ABOUT THIS EXERCISE:
With both ends included, repeat exactly the lines of the entries below from the one containing "to, ALU.mult, ALU.add))" down to the one containing "KC) + 2 * c + 2", and no others.

--- MATERIAL PROVIDED Enclosed Below ---

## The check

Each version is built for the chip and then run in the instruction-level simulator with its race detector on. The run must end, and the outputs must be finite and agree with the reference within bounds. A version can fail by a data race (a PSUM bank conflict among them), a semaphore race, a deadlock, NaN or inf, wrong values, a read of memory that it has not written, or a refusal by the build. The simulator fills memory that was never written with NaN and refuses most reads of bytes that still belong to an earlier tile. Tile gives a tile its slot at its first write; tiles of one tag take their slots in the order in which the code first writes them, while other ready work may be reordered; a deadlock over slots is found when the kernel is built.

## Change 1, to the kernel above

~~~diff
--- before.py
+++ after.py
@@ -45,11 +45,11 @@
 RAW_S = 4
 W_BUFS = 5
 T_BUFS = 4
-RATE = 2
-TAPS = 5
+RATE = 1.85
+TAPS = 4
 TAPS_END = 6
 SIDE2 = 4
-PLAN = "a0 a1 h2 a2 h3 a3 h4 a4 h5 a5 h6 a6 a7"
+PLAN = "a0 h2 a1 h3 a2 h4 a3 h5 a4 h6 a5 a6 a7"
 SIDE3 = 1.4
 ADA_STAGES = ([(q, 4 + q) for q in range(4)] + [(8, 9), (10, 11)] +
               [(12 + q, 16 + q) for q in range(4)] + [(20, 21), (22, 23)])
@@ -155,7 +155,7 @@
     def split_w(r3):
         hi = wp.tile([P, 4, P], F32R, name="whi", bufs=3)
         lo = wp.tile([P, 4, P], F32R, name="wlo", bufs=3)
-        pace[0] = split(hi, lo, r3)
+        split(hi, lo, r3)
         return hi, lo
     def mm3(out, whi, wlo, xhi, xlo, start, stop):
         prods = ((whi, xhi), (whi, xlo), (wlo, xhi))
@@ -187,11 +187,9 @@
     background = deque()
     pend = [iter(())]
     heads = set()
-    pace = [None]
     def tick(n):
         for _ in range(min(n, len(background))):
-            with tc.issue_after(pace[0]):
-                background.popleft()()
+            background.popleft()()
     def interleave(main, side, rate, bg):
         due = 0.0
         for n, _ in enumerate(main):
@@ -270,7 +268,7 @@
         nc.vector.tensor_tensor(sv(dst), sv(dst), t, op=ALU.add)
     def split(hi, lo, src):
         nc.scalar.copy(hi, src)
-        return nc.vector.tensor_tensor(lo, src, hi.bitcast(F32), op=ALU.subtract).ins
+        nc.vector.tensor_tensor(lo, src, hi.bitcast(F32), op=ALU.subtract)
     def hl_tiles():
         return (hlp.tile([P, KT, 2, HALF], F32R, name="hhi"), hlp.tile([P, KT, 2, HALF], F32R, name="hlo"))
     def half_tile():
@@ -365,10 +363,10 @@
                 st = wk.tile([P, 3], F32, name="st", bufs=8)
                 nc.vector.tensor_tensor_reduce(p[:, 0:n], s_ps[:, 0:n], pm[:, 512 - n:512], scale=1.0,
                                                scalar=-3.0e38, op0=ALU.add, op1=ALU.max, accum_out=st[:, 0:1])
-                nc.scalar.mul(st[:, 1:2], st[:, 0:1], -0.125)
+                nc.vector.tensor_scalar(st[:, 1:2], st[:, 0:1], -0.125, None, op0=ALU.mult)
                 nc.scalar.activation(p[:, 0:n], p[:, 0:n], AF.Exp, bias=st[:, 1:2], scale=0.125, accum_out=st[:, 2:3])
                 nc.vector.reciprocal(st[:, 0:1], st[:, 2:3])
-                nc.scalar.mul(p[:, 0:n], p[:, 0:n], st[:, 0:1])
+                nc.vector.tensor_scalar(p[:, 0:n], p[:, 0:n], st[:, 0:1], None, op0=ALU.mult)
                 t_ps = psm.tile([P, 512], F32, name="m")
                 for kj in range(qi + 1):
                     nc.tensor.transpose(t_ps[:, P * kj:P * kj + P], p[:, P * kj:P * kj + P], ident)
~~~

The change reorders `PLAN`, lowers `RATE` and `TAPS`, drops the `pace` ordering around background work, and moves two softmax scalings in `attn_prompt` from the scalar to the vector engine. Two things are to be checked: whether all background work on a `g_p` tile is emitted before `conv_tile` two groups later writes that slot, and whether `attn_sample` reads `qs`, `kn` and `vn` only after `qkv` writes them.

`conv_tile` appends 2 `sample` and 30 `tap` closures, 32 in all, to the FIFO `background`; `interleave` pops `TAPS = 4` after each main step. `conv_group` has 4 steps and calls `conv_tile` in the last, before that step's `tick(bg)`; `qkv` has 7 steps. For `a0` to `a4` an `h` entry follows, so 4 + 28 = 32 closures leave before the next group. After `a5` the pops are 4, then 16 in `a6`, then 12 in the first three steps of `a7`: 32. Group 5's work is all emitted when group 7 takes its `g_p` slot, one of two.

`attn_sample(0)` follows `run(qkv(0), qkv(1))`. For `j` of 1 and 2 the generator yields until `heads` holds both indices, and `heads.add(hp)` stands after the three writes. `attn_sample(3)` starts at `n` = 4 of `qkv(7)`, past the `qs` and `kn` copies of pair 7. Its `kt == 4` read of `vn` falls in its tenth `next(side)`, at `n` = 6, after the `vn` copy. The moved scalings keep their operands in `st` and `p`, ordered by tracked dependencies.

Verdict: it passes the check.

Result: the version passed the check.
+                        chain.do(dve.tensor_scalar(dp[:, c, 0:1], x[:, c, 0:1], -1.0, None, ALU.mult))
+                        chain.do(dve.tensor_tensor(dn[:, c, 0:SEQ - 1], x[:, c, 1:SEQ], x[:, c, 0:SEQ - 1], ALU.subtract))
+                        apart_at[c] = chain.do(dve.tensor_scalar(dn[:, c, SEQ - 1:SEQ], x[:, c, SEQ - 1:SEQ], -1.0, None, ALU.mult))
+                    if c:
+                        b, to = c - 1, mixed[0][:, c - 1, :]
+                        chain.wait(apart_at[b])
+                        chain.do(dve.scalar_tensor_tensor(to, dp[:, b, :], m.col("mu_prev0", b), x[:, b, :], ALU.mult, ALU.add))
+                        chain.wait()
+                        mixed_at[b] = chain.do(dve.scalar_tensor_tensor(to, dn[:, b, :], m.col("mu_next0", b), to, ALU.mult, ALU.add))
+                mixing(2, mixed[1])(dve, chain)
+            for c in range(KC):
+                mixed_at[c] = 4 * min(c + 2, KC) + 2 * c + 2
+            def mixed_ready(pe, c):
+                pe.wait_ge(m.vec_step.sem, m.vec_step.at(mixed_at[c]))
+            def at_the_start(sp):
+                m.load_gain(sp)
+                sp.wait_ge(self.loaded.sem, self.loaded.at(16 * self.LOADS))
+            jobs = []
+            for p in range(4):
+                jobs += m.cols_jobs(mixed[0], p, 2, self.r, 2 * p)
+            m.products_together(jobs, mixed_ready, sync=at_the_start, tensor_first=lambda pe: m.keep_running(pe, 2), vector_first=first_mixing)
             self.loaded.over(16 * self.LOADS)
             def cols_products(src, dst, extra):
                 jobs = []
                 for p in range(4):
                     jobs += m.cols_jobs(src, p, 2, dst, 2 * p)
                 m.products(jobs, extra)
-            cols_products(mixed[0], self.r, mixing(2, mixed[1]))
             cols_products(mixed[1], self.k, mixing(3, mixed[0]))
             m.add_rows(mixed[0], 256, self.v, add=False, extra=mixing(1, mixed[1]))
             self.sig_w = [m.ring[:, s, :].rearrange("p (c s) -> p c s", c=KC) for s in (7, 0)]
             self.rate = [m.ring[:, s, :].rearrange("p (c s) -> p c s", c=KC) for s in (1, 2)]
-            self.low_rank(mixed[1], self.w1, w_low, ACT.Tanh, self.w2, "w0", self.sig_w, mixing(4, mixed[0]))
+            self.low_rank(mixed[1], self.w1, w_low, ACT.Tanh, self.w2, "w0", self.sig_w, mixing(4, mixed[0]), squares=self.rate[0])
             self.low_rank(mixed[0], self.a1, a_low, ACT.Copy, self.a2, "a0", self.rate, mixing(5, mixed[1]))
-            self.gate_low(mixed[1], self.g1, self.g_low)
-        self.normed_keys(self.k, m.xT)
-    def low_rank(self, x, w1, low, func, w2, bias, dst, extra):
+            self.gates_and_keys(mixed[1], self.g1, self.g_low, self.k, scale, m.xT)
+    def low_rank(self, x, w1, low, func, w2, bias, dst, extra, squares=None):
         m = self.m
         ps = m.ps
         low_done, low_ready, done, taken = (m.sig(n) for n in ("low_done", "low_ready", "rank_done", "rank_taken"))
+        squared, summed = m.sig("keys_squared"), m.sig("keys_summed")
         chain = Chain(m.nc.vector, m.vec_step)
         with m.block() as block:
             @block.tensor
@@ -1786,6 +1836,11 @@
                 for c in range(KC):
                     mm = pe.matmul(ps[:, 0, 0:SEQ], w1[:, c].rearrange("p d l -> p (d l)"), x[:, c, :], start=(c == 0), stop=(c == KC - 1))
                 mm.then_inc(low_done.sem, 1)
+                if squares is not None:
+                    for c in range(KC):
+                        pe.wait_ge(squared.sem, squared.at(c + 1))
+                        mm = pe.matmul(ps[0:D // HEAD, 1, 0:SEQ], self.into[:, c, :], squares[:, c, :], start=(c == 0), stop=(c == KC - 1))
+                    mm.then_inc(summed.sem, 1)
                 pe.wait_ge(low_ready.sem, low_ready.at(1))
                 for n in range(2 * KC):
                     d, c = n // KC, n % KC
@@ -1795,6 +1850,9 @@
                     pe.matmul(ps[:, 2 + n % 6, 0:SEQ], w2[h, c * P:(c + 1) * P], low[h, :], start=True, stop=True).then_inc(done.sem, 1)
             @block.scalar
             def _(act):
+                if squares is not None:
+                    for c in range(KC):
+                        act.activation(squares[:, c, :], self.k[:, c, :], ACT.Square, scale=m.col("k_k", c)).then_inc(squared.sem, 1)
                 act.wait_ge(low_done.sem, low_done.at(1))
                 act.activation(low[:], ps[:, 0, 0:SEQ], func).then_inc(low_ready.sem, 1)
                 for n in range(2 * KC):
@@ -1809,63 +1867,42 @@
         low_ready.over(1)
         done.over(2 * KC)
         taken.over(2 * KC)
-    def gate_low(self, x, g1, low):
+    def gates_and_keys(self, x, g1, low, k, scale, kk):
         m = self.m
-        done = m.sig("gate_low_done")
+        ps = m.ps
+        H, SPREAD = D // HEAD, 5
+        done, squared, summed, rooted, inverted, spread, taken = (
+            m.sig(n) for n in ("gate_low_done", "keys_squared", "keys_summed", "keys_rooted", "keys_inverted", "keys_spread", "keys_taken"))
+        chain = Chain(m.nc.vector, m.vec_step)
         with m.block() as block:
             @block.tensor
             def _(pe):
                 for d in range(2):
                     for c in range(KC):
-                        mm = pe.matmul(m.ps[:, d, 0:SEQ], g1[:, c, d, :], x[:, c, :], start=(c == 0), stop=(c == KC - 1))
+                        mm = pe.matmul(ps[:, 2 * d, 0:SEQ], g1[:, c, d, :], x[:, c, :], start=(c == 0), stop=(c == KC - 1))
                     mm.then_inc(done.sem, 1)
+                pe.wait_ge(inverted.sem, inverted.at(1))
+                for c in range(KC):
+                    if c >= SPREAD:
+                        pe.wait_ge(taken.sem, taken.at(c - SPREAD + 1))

--- End of Enclosed MATERIAL PROVIDED ---

RESPONSE FOR THIS EXERCISE:
+                        mixed_at[b] = chain.do(dve.scalar_tensor_tensor(to, dn[:, b, :], m.col("mu_next0", b), to, ALU.mult, ALU.add))
+                mixing(2, mixed[1])(dve, chain)
+            for c in range(KC):
+                mixed_at[c] = 4 * min(c + 2, KC) + 2 * c + 2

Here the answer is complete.